(Data records)
*** Block opens ***
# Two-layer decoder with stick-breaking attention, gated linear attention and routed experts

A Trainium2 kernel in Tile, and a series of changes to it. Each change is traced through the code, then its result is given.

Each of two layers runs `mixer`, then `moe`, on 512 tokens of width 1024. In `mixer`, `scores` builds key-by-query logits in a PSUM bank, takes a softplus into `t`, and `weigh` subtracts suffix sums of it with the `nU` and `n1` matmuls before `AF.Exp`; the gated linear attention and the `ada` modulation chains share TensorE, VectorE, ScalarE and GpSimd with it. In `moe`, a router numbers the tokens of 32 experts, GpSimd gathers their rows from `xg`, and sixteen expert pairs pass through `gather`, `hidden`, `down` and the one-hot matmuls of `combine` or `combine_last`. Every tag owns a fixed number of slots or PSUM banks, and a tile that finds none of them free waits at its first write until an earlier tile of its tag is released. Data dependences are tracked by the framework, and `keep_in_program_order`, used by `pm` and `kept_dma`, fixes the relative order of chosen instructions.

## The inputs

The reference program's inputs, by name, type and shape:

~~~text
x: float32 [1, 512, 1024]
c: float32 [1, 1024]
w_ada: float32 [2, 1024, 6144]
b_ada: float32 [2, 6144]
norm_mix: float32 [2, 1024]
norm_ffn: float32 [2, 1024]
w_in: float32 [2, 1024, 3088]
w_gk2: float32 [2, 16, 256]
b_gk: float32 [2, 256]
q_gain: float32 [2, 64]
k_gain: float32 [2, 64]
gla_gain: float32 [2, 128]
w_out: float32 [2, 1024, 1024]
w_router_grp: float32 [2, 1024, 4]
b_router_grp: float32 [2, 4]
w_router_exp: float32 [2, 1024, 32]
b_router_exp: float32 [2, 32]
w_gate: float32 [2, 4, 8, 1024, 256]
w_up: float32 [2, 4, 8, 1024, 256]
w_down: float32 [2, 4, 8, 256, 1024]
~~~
*** Block closes ***
*** Block opens ***
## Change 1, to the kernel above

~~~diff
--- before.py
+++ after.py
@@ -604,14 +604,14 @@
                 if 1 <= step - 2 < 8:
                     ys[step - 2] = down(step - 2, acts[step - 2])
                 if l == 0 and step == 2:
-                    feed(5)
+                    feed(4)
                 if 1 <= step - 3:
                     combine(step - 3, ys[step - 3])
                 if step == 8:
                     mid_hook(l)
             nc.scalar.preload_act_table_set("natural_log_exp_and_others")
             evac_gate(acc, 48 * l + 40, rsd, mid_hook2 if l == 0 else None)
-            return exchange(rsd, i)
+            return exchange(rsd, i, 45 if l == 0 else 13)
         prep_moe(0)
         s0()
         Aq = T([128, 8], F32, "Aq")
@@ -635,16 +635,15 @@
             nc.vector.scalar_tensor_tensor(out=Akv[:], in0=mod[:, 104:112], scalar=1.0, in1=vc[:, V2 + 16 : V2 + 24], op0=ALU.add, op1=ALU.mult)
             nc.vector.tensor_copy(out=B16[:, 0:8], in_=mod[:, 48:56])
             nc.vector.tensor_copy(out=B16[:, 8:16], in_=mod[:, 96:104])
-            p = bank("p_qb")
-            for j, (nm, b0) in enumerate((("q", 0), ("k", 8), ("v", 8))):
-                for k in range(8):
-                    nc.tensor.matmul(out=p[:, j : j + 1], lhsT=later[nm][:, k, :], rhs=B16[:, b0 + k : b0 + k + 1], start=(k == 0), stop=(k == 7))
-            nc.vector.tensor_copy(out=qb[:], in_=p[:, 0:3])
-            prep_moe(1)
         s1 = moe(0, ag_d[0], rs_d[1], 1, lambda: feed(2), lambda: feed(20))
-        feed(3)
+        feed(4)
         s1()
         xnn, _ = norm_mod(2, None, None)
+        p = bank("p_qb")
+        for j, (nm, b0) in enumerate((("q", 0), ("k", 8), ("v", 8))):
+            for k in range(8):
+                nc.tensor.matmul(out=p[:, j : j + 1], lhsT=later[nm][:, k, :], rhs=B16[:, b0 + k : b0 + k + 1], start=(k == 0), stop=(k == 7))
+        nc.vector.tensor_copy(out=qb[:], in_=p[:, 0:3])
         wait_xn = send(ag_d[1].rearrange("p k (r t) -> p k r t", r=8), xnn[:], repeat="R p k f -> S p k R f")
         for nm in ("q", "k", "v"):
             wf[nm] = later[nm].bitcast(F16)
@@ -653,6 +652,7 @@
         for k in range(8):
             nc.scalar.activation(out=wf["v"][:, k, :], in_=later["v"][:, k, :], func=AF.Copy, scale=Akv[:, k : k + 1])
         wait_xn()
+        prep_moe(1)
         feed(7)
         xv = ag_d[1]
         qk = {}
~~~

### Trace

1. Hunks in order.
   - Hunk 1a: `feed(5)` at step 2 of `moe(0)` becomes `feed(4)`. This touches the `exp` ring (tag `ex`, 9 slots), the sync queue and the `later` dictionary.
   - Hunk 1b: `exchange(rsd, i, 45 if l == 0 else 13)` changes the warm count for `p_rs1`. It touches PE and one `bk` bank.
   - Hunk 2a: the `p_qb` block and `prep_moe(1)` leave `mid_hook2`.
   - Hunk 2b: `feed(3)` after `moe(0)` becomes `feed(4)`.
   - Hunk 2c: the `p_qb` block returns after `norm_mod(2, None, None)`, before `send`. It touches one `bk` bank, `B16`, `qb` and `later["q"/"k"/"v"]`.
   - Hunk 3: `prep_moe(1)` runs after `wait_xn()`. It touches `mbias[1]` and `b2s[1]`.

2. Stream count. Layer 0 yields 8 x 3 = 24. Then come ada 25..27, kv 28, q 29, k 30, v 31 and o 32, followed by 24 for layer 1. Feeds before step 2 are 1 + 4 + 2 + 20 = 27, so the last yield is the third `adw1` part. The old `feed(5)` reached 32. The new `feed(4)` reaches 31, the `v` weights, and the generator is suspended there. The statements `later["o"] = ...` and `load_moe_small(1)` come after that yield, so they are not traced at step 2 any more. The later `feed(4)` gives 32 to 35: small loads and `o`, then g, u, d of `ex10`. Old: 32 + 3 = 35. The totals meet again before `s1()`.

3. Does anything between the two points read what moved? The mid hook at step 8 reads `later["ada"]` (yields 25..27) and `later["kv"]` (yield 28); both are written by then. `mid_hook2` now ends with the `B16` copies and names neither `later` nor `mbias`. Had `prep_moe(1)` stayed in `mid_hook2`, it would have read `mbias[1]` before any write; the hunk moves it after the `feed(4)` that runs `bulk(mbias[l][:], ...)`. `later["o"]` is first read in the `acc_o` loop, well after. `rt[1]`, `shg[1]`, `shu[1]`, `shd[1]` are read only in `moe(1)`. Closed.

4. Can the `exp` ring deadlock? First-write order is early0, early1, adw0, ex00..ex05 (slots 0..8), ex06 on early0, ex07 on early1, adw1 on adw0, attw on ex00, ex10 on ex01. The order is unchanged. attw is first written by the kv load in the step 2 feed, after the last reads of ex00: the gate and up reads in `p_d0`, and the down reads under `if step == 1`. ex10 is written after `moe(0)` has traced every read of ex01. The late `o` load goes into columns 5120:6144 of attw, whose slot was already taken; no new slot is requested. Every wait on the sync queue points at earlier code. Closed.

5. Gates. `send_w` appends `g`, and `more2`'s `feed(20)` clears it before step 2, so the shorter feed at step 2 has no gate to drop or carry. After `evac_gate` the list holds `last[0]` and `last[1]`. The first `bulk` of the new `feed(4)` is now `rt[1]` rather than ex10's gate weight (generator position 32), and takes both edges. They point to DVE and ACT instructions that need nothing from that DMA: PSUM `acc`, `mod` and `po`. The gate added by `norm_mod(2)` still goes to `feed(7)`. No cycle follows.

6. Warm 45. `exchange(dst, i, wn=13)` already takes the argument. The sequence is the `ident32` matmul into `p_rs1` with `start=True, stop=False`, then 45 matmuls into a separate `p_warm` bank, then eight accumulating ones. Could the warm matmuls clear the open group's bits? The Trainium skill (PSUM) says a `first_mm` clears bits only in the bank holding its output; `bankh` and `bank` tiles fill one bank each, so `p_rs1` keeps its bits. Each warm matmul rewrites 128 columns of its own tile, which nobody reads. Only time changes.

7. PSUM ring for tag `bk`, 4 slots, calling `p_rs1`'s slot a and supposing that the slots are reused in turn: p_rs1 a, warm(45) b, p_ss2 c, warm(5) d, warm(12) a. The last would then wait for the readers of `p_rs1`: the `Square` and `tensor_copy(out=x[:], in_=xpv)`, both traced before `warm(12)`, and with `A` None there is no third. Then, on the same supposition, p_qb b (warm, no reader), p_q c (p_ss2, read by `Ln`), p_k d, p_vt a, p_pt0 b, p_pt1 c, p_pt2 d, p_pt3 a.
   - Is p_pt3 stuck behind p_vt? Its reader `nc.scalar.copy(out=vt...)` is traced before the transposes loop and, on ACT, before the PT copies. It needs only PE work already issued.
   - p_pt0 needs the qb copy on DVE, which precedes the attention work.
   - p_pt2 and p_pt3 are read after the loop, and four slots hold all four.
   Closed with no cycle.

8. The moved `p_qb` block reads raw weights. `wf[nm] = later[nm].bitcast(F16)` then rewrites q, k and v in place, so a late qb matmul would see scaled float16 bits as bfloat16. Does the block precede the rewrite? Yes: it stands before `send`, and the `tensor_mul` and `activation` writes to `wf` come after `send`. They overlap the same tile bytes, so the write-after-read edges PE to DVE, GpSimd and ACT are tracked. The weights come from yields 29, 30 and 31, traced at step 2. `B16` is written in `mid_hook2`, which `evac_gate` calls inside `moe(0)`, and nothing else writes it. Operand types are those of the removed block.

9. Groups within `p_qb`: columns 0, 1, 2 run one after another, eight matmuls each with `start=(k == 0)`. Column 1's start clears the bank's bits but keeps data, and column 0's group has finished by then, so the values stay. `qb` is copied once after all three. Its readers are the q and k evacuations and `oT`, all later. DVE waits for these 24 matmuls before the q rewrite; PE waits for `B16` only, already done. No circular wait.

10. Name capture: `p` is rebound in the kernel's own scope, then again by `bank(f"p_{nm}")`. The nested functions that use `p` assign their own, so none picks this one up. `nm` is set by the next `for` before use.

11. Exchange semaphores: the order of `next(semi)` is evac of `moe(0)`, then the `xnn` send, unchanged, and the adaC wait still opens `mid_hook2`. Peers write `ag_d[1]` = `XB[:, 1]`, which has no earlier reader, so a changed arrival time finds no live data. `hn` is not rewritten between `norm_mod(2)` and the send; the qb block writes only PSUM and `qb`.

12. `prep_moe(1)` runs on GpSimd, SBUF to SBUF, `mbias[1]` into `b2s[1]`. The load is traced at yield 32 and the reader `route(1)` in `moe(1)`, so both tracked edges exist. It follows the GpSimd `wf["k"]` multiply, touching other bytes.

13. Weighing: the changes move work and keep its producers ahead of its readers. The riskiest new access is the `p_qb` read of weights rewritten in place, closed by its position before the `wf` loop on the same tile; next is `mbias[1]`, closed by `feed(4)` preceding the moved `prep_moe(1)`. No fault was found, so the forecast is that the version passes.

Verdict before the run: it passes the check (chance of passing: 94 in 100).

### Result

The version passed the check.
*** Block closes ***
*** Block opens ***
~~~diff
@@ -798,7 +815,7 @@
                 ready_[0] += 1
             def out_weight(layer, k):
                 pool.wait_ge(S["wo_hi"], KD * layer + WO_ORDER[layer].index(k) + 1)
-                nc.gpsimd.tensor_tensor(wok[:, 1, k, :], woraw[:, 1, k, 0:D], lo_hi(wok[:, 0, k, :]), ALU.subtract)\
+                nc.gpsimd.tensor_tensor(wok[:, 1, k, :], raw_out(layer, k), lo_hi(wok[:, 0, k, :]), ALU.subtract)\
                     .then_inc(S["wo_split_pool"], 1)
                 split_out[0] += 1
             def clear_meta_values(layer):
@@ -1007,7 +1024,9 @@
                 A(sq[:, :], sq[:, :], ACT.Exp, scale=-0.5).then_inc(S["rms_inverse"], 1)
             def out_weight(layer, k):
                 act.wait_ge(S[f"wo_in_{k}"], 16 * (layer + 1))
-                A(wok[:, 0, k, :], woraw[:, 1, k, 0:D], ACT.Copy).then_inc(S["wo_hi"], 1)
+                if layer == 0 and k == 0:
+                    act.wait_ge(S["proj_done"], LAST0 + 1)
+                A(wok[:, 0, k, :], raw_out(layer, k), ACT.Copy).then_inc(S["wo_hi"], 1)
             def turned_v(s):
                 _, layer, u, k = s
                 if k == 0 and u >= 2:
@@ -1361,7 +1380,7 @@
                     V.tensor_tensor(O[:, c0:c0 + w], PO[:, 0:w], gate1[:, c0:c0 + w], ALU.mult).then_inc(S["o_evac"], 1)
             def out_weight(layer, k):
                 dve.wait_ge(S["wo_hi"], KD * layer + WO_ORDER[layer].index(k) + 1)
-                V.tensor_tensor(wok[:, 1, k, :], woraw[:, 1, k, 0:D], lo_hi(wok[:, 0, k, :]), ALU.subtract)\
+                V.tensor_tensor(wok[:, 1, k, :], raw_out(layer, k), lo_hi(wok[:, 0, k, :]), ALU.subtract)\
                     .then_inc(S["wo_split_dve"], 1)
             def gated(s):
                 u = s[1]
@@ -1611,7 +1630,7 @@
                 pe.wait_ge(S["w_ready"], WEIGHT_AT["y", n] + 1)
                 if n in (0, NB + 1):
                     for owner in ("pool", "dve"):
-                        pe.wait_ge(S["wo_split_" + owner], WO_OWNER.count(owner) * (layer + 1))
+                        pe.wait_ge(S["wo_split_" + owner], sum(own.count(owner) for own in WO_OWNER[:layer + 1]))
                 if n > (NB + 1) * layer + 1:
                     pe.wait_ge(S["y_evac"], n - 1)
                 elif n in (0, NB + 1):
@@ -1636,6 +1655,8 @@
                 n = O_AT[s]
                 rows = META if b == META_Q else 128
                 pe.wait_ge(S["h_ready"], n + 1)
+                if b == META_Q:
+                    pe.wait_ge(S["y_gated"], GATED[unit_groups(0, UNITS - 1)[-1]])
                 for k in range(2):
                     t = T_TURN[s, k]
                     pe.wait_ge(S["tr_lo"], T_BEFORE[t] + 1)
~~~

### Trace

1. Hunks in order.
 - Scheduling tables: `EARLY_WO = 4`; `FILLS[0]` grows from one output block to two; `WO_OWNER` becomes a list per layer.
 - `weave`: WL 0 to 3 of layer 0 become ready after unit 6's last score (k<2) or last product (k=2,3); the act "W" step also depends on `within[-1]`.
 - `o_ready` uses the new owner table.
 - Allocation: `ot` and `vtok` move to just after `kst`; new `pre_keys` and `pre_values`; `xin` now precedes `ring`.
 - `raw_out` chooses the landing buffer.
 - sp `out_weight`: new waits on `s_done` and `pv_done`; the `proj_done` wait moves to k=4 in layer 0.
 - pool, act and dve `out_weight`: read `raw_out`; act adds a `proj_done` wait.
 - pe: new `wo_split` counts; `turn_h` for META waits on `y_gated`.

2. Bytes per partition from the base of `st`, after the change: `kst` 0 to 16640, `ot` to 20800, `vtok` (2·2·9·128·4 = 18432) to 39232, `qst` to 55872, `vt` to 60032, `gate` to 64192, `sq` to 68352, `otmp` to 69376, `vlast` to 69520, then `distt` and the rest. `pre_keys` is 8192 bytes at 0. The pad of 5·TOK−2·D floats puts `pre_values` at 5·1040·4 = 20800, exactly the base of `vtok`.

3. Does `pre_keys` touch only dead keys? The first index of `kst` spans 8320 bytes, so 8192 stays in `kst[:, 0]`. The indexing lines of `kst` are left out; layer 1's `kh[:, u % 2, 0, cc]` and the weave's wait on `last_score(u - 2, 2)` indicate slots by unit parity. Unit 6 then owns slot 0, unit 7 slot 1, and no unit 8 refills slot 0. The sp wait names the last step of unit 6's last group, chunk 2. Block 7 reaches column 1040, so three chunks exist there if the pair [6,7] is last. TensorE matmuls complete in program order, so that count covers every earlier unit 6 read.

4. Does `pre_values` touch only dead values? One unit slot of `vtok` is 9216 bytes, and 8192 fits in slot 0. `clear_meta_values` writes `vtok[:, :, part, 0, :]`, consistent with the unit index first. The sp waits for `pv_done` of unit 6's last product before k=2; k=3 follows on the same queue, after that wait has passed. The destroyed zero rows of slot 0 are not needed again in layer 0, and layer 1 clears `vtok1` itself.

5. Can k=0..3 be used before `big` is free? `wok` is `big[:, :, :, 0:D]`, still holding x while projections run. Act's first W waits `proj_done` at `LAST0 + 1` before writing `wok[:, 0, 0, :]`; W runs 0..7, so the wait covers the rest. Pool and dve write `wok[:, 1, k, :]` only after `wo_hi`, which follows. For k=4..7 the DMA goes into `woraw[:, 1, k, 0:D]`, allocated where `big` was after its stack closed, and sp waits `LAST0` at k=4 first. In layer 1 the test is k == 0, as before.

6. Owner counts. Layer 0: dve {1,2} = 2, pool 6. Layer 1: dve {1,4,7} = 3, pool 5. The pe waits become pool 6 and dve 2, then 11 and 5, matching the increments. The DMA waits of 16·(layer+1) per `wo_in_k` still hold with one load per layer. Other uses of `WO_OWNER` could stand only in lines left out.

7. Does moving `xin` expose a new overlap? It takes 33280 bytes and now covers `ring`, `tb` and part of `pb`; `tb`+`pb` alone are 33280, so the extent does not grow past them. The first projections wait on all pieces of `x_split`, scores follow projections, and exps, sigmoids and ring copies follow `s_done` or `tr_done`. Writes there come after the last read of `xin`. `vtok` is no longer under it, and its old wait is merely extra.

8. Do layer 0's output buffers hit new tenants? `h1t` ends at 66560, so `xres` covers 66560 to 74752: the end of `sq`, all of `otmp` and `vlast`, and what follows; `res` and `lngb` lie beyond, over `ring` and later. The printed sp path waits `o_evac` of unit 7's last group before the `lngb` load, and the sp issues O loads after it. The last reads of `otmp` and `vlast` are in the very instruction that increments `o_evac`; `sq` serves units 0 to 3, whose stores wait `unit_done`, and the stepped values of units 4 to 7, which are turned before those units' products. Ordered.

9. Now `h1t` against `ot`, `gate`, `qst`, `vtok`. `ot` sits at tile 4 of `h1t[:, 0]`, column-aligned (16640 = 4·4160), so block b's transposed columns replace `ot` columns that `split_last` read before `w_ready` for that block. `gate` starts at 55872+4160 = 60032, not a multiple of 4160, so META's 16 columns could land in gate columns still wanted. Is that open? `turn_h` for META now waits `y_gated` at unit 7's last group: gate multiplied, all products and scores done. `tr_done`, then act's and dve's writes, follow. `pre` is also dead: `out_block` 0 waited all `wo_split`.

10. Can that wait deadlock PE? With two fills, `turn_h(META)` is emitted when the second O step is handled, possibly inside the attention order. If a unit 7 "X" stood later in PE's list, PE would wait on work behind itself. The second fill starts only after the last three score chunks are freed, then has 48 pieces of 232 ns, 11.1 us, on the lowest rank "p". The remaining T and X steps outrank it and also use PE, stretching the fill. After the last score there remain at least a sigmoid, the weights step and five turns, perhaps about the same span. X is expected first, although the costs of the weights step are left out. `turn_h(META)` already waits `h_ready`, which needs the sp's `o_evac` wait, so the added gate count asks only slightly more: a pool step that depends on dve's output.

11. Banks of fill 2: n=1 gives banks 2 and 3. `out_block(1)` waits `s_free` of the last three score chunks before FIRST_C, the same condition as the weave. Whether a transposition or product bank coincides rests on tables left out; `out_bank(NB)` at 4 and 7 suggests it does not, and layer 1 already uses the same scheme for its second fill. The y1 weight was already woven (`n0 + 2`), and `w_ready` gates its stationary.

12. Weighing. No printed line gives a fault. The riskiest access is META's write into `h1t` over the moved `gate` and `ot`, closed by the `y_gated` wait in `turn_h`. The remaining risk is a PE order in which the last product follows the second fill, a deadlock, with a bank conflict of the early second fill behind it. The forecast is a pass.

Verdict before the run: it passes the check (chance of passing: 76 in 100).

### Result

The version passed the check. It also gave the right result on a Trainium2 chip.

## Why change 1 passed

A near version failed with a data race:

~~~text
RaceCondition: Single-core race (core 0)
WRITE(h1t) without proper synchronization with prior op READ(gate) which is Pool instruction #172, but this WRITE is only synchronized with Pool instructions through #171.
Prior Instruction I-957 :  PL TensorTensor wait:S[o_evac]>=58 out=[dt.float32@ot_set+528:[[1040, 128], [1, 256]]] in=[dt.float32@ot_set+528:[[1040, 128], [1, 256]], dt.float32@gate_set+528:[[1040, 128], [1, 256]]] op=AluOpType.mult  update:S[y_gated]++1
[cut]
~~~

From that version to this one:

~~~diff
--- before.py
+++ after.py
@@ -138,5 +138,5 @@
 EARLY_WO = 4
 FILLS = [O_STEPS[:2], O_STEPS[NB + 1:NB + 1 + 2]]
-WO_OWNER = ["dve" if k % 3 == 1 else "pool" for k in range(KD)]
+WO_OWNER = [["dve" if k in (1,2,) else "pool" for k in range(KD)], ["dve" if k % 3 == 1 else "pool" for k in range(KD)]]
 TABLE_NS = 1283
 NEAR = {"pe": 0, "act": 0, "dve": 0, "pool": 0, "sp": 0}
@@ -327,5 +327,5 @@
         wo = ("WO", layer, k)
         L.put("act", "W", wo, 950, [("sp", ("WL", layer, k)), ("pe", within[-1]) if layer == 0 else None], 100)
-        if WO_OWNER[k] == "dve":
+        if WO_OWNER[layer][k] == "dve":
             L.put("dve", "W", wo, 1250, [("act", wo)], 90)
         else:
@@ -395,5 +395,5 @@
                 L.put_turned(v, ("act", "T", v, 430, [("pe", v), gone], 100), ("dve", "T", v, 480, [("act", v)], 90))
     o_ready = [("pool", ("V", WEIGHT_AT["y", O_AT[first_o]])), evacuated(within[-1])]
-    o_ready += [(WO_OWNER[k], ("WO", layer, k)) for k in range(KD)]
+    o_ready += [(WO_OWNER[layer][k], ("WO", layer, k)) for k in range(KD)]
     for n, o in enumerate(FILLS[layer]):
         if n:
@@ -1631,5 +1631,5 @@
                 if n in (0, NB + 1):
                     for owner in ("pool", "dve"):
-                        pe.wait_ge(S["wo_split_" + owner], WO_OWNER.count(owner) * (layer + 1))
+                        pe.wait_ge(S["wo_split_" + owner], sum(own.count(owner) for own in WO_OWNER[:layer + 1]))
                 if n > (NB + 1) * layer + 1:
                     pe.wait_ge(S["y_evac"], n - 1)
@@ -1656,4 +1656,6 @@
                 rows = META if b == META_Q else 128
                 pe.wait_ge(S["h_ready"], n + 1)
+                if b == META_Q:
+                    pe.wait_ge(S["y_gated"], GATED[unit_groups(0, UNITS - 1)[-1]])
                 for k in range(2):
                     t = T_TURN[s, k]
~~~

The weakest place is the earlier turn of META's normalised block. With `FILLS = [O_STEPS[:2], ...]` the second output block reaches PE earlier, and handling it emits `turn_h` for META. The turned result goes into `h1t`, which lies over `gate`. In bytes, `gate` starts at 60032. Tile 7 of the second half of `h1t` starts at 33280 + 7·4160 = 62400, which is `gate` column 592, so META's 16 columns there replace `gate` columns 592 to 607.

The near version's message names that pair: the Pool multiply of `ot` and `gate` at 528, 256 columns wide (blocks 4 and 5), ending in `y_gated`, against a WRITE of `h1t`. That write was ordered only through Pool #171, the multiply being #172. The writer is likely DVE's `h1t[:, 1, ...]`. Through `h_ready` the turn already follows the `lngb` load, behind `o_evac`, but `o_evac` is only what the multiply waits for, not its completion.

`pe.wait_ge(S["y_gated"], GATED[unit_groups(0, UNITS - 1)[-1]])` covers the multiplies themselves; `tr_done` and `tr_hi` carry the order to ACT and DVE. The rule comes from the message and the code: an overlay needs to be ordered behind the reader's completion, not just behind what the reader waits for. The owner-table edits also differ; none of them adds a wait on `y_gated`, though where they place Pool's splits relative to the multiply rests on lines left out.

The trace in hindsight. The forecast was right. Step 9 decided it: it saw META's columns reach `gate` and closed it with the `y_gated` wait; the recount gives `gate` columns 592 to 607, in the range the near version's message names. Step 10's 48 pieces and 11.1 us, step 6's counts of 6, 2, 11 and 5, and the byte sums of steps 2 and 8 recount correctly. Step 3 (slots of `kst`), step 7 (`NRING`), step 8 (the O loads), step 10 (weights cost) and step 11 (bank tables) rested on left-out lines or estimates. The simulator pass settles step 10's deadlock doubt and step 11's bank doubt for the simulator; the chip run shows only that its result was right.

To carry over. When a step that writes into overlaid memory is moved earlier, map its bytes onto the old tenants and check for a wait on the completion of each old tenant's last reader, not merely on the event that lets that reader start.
*** Block closes ***
Beginning with the line that has "6. Owner counts." and ending with the line that has "7. Does moving", set down the lines above exactly and include no others.

6. Owner counts. Layer 0: dve {1,2} = 2, pool 6. Layer 1: dve {1,4,7} = 3, pool 5. The pe waits become pool 6 and dve 2, then 11 and 5, matching the increments. The DMA waits of 16·(layer+1) per `wo_in_k` still hold with one load per layer. Other uses of `WO_OWNER` could stand only in lines left out.

7. Does moving `xin` expose a new overlap? It takes 33280 bytes and now covers `ring`, `tb` and part of `pb`; `tb`+`pb` alone are 33280, so the extent does not grow past them. The first projections wait on all pieces of `x_split`, scores follow projections, and exps, sigmoids and ring copies follow `s_done` or `tr_done`. Writes there come after the last read of `xin`. `vtok` is no longer under it, and its old wait is merely extra.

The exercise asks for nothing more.